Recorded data

--- START ---

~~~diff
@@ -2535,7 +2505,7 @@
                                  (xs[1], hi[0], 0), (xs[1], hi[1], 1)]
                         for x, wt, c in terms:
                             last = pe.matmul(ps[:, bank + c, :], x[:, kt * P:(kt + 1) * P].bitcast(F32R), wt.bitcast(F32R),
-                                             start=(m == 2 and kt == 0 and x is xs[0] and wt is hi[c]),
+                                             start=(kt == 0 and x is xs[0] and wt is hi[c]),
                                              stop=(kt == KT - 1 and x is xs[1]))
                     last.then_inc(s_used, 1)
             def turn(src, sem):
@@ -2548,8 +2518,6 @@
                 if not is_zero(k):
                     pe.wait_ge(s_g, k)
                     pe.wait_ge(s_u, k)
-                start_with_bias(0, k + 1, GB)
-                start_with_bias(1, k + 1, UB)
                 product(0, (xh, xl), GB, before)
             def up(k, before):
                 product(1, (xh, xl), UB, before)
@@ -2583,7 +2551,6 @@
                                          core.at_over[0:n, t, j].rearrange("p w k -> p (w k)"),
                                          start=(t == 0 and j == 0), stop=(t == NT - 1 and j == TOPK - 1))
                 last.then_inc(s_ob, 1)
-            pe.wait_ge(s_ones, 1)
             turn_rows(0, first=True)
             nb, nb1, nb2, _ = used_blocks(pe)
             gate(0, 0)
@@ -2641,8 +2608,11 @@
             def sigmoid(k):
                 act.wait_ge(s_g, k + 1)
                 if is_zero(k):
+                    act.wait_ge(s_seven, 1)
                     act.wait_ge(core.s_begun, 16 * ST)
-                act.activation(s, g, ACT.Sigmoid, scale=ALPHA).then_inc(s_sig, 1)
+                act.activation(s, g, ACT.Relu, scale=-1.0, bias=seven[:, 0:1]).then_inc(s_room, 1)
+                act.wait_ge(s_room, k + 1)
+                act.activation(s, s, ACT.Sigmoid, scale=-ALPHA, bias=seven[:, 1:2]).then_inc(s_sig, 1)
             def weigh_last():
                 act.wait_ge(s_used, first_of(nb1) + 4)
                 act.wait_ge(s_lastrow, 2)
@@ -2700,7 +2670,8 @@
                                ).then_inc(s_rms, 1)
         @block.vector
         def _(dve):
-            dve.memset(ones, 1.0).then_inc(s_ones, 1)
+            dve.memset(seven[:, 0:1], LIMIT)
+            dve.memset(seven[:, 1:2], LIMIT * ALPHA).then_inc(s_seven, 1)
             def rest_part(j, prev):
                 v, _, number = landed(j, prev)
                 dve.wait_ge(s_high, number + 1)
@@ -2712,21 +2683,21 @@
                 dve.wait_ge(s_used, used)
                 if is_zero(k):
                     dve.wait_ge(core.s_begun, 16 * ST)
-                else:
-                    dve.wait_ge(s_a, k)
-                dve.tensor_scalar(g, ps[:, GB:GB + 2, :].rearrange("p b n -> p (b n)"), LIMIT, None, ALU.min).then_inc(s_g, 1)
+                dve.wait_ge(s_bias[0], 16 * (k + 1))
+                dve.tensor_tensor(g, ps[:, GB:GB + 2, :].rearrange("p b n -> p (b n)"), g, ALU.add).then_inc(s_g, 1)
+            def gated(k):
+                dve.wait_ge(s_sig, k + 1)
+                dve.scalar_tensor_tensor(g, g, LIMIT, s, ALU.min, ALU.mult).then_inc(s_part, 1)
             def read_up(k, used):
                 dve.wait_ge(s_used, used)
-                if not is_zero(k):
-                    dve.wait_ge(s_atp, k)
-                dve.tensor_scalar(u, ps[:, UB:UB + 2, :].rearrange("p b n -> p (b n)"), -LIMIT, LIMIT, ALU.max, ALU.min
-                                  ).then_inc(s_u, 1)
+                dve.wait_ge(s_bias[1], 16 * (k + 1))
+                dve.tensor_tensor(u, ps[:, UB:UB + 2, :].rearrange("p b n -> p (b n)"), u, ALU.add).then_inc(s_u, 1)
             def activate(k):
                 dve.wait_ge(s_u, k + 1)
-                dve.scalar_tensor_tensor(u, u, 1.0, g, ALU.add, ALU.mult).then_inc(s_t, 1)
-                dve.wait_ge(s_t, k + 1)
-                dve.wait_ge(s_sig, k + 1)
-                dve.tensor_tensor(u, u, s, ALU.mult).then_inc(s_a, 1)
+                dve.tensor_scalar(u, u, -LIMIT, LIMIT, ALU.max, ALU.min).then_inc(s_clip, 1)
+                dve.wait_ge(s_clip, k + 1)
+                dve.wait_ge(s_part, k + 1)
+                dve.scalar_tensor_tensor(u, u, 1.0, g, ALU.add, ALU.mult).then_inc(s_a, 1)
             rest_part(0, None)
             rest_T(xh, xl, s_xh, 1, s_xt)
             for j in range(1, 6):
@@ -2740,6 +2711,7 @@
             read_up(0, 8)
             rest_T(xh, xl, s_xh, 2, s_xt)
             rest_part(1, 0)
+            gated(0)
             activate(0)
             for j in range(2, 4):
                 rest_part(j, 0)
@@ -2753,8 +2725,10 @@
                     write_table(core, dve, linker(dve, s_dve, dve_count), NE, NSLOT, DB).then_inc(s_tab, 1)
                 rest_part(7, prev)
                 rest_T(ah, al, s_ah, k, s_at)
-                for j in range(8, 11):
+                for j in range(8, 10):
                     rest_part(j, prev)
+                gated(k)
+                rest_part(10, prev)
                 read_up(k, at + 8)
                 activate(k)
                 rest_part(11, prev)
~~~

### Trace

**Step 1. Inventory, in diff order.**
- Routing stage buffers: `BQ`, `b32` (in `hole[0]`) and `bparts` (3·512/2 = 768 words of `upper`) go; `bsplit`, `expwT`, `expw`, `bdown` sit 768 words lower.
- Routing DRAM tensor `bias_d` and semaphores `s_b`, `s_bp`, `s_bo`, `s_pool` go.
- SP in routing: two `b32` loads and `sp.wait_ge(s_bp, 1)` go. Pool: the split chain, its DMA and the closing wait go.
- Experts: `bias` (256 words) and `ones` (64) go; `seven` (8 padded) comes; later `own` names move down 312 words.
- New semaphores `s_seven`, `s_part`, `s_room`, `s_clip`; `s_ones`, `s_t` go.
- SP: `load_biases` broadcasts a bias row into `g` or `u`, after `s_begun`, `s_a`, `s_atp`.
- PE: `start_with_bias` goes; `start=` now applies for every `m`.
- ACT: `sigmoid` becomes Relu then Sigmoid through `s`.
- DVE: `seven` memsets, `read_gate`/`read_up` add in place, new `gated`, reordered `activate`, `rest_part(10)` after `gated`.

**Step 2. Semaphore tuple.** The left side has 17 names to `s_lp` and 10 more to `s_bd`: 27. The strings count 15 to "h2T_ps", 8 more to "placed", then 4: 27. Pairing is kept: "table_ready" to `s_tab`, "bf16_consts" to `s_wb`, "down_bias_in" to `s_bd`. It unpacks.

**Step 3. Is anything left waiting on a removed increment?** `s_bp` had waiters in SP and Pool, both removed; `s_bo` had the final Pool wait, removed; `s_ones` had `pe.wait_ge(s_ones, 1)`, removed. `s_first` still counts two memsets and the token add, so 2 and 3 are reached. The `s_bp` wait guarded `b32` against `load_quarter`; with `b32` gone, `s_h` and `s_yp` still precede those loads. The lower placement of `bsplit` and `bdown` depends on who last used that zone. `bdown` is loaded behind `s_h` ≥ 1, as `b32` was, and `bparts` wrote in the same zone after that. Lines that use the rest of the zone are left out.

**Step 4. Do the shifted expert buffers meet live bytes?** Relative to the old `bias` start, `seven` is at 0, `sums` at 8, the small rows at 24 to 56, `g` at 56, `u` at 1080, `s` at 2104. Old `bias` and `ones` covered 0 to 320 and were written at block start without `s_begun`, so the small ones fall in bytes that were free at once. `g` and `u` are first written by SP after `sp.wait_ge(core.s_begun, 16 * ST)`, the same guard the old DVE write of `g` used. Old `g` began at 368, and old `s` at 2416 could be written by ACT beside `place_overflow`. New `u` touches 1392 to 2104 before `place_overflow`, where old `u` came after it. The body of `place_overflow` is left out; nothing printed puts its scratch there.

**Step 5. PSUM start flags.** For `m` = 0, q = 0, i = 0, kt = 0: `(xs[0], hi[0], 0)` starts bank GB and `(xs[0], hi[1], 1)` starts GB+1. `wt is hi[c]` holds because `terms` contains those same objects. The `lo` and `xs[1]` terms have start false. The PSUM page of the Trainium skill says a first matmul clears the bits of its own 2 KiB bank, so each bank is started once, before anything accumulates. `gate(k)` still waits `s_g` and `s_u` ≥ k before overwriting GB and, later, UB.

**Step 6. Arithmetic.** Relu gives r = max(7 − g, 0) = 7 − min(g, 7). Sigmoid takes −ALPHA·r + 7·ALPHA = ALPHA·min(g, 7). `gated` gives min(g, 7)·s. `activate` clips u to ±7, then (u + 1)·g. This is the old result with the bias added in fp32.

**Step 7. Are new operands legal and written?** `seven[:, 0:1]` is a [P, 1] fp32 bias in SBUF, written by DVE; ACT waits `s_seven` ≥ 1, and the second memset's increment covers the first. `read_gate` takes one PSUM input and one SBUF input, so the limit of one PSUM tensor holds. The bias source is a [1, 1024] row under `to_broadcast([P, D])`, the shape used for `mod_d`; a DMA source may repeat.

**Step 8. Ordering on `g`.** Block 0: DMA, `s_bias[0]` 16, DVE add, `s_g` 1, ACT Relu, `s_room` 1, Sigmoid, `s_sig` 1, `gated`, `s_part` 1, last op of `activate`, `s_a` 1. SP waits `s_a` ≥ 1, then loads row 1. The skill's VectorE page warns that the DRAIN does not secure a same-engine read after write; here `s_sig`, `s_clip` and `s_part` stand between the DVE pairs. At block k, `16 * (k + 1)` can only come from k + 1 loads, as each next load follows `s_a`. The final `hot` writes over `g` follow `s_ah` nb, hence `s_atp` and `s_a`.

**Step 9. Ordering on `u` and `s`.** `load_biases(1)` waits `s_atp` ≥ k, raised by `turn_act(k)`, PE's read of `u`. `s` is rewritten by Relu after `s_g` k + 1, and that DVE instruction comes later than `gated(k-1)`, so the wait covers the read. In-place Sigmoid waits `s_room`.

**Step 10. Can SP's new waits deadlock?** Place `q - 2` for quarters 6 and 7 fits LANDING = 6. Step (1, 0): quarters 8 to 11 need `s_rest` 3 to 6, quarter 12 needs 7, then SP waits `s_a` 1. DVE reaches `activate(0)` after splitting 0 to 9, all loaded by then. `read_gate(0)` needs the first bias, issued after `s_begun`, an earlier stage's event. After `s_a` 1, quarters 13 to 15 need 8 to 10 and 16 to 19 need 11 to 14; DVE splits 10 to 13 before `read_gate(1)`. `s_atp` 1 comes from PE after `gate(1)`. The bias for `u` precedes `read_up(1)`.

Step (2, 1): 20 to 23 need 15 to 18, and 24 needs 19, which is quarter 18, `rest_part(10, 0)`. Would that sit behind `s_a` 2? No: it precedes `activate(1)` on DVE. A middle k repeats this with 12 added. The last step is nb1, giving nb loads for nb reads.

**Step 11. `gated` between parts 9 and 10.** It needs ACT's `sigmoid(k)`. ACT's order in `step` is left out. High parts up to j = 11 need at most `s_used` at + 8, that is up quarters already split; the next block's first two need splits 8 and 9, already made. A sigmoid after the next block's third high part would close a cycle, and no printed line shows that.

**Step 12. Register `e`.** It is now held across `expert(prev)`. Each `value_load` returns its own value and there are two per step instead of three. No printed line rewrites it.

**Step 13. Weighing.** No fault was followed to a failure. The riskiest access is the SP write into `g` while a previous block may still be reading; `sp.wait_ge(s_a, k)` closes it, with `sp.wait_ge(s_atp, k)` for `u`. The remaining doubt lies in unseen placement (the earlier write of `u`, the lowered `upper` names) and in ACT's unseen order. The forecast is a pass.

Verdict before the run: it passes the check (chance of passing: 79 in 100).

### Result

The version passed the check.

--- END ---

YOUR TASK
Work out how many lines in the records above include the string "bparts", and provide that figure with no other text.

WORKED SOLUTION
2